:: Provided data
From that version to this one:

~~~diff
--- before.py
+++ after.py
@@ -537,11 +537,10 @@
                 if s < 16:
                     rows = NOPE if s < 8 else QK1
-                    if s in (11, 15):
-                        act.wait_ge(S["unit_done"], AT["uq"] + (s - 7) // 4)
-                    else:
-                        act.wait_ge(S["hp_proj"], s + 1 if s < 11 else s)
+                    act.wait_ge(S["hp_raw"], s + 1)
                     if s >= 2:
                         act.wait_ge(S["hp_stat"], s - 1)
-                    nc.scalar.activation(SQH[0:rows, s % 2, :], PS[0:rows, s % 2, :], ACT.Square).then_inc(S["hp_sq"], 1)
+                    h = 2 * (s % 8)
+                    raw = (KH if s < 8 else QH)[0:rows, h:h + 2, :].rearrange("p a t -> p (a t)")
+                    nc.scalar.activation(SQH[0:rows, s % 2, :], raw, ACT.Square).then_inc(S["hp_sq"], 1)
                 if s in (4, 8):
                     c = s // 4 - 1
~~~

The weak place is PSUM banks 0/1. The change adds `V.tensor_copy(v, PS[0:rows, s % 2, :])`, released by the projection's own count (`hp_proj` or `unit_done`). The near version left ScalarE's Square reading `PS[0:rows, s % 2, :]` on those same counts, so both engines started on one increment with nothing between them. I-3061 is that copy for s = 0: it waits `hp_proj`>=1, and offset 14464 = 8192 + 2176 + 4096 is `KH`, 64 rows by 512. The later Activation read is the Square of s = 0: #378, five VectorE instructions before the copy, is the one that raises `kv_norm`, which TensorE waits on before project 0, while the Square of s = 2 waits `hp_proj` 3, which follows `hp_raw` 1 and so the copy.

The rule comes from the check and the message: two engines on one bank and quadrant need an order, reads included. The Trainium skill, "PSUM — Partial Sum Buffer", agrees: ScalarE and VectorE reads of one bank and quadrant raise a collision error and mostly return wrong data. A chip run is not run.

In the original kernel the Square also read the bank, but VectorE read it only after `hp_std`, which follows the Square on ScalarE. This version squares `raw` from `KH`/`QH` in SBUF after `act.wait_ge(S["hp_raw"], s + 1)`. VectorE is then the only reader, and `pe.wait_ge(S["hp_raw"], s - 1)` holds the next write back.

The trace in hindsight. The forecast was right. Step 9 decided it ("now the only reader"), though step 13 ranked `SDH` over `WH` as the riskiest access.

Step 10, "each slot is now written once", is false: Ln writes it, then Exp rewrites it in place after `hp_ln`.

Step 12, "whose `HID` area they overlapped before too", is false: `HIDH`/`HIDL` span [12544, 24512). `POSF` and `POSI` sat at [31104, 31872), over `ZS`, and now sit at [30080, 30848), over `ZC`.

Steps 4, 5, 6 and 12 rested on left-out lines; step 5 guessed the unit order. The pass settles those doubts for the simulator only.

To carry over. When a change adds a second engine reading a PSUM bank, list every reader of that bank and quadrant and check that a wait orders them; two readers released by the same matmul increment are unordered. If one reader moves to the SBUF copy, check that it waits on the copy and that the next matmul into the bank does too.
::::
### Problem
Which lines above include the word "quadrant"? Show each one.

### Result
The rule comes from the check and the message: two engines on one bank and quadrant need an order, reads included. The Trainium skill, "PSUM — Partial Sum Buffer", agrees: ScalarE and VectorE reads of one bank and quadrant raise a collision error and mostly return wrong data. A chip run is not run.
To carry over. When a change adds a second engine reading a PSUM bank, list every reader of that bank and quadrant and check that a wait orders them; two readers released by the same matmul increment are unordered. If one reader moves to the SBUF copy, check that it waits on the copy and that the next matmul into the bank does too.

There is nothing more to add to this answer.